**Exercise**
What is needed is an exact repeat of the lines from the line containing "h = h + merged @ w_out[l]" through the final line of the entries below, and nothing else.

Stored items from a collection:
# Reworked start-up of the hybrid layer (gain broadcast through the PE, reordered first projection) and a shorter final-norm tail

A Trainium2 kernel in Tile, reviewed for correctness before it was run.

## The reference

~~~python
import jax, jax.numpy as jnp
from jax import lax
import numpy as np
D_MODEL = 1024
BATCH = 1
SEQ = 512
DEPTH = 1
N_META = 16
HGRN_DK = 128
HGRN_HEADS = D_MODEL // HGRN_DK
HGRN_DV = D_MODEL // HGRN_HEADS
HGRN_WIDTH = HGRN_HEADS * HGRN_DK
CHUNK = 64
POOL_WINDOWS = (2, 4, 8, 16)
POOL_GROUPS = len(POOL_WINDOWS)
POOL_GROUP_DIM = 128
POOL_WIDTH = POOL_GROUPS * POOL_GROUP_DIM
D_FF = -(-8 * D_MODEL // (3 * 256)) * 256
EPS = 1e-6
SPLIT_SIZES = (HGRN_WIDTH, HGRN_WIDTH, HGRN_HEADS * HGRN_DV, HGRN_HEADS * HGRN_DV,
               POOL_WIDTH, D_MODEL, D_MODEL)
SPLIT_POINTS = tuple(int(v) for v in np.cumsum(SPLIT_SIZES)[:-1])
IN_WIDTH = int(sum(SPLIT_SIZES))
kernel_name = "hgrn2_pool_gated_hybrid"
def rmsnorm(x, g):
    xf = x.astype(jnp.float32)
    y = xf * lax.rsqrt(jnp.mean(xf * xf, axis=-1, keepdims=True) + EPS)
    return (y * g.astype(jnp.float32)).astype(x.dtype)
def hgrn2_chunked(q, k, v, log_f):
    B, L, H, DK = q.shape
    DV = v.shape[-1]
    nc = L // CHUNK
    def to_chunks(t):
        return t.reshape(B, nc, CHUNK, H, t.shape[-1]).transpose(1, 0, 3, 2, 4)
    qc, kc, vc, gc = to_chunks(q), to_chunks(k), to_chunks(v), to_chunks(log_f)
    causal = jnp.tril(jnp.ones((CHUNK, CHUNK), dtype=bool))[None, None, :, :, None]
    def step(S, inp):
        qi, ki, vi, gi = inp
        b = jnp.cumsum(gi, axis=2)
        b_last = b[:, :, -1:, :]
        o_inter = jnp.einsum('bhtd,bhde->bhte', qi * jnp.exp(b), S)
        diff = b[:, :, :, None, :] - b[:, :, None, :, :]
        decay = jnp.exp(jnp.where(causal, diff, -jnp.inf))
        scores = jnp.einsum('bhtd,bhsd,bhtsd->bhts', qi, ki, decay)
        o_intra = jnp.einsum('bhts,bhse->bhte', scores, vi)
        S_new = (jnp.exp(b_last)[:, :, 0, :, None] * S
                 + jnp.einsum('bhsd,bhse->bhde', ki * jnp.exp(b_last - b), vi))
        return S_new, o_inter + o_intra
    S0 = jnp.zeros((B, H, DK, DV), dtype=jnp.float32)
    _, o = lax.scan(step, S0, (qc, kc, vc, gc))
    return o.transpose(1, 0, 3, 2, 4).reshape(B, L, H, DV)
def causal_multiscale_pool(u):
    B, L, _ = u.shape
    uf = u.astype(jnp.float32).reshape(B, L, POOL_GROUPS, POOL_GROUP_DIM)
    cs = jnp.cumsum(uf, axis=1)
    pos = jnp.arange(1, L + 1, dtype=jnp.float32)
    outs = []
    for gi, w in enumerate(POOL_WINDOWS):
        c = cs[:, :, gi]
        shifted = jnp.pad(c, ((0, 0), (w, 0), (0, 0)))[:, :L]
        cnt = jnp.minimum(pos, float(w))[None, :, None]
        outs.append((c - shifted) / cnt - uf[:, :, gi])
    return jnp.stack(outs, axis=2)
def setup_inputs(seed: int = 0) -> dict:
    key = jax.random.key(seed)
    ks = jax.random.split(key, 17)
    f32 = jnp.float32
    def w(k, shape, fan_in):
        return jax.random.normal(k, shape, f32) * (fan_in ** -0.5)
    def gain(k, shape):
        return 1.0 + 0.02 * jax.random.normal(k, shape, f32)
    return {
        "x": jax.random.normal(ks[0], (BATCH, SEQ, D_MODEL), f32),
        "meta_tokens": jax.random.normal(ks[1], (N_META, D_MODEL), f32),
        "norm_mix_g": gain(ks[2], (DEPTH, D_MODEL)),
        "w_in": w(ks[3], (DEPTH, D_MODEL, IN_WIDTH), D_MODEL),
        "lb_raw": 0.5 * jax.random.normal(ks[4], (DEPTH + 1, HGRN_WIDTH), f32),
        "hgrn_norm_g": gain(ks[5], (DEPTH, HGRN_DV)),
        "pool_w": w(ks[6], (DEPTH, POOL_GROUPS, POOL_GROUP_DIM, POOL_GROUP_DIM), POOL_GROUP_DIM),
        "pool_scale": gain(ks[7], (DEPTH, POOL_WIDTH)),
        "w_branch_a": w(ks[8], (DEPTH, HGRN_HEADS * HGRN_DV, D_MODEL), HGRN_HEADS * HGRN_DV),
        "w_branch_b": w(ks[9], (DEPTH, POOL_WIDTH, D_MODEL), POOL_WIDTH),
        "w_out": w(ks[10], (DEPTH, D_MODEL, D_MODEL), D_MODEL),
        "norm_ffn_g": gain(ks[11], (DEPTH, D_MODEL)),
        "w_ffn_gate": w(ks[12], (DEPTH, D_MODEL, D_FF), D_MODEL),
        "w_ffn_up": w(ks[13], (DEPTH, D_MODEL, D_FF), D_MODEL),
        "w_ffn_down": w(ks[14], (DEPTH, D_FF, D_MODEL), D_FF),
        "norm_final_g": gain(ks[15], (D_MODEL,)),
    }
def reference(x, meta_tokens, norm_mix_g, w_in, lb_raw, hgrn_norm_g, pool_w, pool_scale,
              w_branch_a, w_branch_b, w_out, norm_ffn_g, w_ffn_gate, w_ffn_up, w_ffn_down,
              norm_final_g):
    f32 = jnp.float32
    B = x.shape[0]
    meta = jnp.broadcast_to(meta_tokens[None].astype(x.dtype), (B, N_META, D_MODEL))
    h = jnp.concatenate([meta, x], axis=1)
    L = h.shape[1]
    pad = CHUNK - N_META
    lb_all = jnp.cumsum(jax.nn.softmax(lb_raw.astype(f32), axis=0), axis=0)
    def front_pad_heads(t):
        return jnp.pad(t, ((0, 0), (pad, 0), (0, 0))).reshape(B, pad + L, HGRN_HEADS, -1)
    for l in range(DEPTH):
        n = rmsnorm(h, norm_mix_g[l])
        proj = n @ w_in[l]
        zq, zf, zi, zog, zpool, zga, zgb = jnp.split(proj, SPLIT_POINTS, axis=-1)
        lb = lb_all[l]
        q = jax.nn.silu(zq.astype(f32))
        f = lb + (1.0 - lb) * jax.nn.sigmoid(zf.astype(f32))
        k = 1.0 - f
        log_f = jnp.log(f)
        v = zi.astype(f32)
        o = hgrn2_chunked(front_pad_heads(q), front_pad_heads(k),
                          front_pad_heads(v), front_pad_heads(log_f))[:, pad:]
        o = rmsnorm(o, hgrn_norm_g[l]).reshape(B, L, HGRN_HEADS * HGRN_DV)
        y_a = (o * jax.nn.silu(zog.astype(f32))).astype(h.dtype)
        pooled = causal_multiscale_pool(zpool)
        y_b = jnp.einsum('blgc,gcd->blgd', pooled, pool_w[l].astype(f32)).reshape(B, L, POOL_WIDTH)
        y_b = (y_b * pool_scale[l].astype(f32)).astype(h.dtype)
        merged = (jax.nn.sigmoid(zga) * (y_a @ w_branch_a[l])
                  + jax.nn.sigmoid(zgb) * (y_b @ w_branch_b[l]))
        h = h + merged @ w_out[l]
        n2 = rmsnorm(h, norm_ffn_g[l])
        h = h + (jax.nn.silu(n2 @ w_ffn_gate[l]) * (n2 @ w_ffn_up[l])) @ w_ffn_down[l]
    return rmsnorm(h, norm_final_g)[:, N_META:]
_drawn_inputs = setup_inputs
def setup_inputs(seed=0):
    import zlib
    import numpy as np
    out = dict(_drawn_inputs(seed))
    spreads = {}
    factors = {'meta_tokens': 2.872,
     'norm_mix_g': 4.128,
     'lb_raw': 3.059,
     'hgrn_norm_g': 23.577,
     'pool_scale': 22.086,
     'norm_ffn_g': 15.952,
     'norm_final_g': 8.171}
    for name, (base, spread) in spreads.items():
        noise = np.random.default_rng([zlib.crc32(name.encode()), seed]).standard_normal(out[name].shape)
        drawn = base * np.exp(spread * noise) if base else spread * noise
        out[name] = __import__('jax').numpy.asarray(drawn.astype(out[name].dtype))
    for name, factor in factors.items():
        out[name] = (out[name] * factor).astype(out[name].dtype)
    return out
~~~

**Solution to the exercise**
        h = h + merged @ w_out[l]
        n2 = rmsnorm(h, norm_ffn_g[l])
        h = h + (jax.nn.silu(n2 @ w_ffn_gate[l]) * (n2 @ w_ffn_up[l])) @ w_ffn_down[l]
    return rmsnorm(h, norm_final_g)[:, N_META:]
_drawn_inputs = setup_inputs
def setup_inputs(seed=0):
    import zlib
    import numpy as np
    out = dict(_drawn_inputs(seed))
    spreads = {}
    factors = {'meta_tokens': 2.872,
     'norm_mix_g': 4.128,
     'lb_raw': 3.059,
     'hgrn_norm_g': 23.577,
     'pool_scale': 22.086,
     'norm_ffn_g': 15.952,
     'norm_final_g': 8.171}
    for name, (base, spread) in spreads.items():
        noise = np.random.default_rng([zlib.crc32(name.encode()), seed]).standard_normal(out[name].shape)
        drawn = base * np.exp(spread * noise) if base else spread * noise
        out[name] = __import__('jax').numpy.asarray(drawn.astype(out[name].dtype))
    for name, factor in factors.items():
        out[name] = (out[name] * factor).astype(out[name].dtype)
    return out
~~~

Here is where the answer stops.